What you return must be every line from the beginning of the data through the line holding "above (results unused).", unchanged.

◆ **Materials provided**:
[Start of section]

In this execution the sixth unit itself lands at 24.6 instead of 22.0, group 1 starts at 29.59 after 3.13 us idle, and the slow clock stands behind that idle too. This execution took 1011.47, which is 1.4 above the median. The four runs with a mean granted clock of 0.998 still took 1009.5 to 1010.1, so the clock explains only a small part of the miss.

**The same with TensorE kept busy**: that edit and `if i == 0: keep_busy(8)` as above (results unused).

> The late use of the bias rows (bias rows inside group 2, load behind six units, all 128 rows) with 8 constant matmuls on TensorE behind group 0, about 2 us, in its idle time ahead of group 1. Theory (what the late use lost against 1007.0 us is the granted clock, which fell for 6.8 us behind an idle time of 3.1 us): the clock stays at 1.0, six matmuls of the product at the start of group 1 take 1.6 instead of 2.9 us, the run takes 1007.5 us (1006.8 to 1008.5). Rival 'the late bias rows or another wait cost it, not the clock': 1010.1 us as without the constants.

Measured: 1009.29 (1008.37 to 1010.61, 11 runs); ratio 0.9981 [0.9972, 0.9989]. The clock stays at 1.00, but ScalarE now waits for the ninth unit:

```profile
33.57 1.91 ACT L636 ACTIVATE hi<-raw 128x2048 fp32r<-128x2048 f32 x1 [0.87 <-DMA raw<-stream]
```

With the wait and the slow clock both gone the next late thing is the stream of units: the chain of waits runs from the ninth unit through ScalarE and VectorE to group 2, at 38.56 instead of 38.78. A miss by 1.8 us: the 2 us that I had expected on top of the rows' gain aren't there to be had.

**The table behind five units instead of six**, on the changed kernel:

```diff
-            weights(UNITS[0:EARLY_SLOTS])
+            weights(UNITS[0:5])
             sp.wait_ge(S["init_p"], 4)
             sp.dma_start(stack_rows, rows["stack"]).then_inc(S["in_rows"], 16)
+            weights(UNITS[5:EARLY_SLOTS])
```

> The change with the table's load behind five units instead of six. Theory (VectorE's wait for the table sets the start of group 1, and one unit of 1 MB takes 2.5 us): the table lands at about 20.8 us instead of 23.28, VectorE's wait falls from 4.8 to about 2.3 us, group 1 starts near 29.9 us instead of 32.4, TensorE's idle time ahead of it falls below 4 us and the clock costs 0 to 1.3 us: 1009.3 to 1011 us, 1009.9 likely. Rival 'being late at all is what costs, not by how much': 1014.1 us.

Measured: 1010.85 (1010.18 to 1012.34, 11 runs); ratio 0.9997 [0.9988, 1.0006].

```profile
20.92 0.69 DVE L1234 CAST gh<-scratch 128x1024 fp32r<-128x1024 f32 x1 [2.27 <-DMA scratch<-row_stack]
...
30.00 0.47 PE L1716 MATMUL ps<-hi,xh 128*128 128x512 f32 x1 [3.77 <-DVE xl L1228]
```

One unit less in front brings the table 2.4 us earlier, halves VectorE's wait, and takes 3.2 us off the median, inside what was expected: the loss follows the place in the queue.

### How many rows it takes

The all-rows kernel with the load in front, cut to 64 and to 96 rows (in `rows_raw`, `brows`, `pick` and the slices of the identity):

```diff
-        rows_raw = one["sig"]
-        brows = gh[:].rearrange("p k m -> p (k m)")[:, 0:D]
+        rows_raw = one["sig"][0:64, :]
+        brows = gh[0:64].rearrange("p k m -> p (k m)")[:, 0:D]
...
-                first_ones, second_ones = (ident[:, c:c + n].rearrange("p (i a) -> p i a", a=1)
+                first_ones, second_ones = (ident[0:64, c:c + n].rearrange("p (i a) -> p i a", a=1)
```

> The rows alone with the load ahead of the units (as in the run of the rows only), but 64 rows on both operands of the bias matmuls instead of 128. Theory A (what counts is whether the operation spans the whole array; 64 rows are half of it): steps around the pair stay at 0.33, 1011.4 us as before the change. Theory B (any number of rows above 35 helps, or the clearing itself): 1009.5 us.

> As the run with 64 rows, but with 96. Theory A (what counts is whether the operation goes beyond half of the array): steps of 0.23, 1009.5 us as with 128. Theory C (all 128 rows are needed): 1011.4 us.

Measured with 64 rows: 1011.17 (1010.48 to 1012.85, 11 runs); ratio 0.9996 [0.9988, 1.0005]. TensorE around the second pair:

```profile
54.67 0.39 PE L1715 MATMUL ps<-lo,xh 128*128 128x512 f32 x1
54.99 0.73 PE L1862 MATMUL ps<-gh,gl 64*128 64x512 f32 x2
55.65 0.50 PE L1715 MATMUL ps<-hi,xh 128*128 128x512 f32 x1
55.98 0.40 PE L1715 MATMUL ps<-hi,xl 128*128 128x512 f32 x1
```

[End of section]

◆ **Your response**:
In this execution the sixth unit itself lands at 24.6 instead of 22.0, group 1 starts at 29.59 after 3.13 us idle, and the slow clock stands behind that idle too. This execution took 1011.47, which is 1.4 above the median. The four runs with a mean granted clock of 0.998 still took 1009.5 to 1010.1, so the clock explains only a small part of the miss.

**The same with TensorE kept busy**: that edit and `if i == 0: keep_busy(8)` as above (results unused).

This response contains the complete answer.